Stored entries:
------------------------------------------------------------
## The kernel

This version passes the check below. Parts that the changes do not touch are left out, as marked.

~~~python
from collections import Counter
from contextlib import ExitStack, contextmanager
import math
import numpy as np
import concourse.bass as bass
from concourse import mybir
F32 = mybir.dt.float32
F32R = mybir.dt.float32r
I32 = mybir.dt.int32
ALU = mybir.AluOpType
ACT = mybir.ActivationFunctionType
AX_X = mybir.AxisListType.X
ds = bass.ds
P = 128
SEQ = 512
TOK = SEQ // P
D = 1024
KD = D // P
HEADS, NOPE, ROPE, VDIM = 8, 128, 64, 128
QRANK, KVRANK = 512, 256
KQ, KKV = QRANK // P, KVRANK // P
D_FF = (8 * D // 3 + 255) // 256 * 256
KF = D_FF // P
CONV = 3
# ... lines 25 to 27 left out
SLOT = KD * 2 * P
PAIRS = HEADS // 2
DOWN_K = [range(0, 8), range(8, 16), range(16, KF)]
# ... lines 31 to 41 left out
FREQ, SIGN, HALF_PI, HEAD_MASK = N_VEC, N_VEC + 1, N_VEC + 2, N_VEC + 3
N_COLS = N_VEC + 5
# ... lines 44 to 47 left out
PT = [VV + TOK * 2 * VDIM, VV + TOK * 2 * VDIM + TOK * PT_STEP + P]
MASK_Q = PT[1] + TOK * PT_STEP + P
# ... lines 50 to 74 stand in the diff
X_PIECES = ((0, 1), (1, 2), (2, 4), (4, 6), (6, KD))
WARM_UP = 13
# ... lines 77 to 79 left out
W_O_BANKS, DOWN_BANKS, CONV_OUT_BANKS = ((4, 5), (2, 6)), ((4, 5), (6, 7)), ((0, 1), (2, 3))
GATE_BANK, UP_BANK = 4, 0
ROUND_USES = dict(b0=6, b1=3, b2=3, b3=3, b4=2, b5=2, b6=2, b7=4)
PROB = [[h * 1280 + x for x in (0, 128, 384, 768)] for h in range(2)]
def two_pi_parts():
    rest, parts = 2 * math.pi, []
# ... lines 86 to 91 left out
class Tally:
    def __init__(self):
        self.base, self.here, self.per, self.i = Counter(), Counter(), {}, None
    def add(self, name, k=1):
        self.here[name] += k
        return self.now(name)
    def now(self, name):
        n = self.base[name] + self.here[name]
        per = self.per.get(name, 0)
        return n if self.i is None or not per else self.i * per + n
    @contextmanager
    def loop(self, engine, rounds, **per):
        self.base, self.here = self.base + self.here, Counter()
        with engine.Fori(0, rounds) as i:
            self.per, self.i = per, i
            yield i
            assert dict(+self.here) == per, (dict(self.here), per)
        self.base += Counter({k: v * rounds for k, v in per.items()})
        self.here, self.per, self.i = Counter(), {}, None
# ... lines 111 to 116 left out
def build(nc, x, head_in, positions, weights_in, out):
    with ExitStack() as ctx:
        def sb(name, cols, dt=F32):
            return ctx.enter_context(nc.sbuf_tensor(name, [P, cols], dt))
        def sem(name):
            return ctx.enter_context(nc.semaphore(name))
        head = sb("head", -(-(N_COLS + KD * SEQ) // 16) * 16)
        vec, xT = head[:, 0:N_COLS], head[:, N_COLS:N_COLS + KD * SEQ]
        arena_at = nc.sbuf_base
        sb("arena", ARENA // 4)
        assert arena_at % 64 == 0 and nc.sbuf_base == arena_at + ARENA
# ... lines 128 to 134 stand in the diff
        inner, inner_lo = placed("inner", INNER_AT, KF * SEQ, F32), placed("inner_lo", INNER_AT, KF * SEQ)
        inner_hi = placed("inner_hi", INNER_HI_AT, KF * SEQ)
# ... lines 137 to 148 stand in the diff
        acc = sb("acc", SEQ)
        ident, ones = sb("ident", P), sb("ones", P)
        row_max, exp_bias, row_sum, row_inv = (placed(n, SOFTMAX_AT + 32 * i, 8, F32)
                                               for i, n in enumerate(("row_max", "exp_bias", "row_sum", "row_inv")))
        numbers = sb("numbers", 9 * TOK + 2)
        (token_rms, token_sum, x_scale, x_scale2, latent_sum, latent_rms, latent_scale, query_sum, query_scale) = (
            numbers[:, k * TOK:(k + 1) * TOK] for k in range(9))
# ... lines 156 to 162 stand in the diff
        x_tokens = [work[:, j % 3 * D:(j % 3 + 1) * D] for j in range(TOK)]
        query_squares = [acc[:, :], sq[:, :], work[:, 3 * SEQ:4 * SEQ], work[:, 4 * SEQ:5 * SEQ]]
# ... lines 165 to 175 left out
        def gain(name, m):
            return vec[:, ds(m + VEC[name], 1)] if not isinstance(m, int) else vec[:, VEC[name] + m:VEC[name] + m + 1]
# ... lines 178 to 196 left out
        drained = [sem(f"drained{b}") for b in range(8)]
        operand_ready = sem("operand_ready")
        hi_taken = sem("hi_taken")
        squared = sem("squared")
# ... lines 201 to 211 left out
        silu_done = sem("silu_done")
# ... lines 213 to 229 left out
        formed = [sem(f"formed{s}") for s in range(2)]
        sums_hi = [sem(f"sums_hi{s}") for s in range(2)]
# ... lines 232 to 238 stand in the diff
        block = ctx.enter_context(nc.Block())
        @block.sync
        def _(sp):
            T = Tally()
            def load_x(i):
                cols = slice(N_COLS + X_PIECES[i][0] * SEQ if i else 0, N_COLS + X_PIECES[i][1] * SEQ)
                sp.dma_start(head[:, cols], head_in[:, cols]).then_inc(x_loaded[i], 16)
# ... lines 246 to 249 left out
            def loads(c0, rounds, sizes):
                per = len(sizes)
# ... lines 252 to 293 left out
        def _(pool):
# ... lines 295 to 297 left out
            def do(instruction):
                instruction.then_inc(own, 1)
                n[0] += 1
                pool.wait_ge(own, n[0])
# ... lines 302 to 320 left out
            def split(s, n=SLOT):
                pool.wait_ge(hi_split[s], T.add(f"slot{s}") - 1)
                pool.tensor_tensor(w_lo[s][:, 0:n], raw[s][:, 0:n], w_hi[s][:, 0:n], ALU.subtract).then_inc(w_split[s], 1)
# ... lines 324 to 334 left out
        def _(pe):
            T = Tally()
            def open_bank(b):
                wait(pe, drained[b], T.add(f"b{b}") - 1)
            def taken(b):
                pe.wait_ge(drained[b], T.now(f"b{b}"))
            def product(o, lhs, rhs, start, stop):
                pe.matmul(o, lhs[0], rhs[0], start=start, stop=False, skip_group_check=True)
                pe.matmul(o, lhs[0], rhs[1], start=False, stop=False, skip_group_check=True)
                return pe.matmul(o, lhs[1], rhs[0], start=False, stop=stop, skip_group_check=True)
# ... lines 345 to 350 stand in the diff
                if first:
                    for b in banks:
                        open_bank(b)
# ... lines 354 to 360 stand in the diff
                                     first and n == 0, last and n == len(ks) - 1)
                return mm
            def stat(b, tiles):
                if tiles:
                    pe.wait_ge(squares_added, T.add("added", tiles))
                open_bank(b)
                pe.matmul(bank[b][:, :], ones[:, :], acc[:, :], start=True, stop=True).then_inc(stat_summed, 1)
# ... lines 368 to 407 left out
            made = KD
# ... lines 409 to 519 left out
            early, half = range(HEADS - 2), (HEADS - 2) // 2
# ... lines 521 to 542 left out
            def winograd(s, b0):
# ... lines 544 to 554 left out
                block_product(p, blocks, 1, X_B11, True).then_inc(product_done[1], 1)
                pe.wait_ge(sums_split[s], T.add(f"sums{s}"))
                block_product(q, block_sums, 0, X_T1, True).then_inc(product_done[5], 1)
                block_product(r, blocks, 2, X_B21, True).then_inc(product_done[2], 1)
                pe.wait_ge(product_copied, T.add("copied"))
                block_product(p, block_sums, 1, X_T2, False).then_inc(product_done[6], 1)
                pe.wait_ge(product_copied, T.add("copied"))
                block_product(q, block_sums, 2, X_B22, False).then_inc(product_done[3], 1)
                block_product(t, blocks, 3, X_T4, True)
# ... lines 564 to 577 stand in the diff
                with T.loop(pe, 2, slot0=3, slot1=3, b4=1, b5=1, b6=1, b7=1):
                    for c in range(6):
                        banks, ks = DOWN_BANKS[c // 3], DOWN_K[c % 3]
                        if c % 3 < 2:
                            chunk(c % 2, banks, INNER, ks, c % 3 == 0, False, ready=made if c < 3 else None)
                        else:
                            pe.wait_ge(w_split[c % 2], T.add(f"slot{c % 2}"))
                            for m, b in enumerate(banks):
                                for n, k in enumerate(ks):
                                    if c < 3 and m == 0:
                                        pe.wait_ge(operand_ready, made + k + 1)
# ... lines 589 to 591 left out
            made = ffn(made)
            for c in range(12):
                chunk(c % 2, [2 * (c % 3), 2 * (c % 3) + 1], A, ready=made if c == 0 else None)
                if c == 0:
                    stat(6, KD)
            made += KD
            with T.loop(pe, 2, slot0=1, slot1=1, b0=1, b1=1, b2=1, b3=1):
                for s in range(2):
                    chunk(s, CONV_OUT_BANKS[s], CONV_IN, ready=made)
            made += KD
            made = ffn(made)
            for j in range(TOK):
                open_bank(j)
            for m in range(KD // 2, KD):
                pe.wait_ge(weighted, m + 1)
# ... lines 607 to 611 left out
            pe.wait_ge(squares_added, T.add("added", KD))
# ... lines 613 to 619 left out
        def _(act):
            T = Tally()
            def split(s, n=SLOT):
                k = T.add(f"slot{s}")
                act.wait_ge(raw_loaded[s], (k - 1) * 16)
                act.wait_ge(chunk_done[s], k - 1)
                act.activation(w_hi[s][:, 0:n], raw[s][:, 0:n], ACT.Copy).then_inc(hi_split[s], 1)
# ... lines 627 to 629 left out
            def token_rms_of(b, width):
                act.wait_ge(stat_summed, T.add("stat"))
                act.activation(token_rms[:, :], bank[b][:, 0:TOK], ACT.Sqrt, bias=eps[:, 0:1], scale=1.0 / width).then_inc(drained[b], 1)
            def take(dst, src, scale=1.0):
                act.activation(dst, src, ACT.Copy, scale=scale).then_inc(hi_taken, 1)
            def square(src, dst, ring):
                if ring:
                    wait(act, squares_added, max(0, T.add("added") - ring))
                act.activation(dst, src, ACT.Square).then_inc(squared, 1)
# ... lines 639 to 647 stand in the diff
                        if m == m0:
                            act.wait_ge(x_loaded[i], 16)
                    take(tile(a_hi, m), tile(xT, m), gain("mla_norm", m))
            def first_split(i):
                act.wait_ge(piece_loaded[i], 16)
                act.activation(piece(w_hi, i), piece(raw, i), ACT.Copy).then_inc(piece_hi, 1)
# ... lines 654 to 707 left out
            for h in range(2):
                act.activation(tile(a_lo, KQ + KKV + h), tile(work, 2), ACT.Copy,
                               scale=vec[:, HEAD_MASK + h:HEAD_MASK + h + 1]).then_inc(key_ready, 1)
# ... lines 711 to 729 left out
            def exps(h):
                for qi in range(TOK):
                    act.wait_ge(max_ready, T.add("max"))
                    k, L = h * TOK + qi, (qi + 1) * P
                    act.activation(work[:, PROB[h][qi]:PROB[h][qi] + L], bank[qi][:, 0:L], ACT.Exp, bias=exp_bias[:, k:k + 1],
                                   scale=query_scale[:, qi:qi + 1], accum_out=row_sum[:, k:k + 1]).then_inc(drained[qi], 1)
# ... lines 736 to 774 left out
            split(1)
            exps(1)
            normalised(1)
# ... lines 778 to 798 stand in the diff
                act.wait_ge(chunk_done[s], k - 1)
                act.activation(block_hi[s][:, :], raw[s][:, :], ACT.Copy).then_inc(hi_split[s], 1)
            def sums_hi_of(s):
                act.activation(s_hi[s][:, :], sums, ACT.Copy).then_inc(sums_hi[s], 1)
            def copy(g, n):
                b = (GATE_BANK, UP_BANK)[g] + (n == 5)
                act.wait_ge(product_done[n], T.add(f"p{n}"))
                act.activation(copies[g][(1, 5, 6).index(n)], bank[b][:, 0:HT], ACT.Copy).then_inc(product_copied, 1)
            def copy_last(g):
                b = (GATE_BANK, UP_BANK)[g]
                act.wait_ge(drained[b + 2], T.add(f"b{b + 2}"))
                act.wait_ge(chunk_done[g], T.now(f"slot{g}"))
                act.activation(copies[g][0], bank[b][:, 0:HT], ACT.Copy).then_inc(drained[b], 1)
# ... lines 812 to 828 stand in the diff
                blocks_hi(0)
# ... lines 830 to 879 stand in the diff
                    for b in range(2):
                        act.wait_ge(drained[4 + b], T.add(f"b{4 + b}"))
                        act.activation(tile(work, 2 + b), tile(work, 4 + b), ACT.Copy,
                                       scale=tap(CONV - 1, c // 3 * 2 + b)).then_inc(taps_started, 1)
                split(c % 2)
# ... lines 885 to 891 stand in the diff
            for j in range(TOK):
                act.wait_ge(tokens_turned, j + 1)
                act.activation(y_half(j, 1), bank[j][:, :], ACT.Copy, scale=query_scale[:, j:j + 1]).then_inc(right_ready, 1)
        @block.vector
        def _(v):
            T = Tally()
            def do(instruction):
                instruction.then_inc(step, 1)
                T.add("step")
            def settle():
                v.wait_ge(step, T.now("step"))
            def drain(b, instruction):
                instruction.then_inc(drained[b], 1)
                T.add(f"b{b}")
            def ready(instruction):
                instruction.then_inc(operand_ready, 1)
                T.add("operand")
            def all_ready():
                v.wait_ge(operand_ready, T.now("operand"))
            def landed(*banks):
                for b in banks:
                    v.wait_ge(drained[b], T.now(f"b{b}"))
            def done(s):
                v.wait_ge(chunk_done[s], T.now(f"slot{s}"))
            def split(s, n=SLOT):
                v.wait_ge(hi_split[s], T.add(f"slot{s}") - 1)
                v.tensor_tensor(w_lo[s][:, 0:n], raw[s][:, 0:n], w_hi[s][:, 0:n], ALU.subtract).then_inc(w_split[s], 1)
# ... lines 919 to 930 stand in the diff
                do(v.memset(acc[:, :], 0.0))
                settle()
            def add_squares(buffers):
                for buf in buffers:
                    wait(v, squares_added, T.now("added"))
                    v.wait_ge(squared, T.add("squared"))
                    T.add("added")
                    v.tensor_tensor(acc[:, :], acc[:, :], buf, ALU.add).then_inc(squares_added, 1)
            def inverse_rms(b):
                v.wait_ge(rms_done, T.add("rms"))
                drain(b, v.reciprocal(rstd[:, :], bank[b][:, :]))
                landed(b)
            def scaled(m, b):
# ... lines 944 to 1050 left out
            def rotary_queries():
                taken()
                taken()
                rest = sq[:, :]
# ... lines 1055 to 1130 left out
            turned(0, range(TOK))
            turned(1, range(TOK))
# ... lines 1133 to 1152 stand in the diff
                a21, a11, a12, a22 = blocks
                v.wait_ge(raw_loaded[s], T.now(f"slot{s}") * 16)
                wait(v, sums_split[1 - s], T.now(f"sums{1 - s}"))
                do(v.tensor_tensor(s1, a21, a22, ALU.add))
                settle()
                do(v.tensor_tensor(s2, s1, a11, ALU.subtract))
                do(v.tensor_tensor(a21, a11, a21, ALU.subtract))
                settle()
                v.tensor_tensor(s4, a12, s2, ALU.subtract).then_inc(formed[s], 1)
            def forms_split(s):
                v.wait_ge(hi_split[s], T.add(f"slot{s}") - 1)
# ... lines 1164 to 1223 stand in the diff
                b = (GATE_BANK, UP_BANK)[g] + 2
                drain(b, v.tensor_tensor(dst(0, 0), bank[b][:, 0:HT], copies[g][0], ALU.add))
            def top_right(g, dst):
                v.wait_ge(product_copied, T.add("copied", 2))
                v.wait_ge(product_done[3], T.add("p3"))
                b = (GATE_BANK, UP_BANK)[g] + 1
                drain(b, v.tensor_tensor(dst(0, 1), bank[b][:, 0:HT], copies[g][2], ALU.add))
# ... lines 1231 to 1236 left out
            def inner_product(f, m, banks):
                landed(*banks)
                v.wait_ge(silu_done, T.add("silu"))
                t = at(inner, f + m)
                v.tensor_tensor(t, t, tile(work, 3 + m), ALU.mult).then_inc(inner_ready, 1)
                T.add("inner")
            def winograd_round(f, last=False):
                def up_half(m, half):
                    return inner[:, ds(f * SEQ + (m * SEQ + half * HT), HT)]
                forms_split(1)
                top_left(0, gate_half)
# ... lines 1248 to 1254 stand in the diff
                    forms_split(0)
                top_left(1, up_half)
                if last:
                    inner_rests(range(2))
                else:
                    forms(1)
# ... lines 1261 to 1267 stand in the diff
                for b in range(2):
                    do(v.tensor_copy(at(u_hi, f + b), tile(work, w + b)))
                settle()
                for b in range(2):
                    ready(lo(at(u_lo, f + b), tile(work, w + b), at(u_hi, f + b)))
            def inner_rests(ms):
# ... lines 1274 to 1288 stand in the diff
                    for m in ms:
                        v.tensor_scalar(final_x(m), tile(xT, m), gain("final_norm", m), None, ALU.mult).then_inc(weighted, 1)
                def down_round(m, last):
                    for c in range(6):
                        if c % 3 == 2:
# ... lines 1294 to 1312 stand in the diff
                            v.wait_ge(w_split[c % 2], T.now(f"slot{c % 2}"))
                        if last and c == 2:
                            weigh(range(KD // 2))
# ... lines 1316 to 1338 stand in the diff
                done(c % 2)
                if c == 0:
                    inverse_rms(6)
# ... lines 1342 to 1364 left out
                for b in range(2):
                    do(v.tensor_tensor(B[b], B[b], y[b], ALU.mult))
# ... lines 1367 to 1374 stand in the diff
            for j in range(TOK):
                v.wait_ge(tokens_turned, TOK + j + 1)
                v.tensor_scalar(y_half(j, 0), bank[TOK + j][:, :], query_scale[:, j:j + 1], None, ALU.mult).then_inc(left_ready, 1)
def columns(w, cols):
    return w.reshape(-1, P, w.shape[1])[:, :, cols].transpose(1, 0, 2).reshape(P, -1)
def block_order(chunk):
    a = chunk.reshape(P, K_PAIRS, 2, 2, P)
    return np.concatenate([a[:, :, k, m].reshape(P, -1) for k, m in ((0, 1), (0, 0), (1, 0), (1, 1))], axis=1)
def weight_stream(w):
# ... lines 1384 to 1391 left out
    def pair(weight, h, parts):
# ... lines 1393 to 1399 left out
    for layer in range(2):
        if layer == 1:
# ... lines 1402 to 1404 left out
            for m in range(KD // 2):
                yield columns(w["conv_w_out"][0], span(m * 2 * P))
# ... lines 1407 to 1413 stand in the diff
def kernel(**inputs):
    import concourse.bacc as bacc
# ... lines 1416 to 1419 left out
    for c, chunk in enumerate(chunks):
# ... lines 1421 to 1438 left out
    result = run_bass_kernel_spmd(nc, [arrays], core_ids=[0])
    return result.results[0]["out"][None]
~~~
------------------------------------------------------------
* _TASK INSTRUCTIONS_: Please go over the data above and copy each line with "numbers" in it.

* _RESPONSE TO THIS TASK_:
        numbers = sb("numbers", 9 * TOK + 2)
            numbers[:, k * TOK:(k + 1) * TOK] for k in range(9))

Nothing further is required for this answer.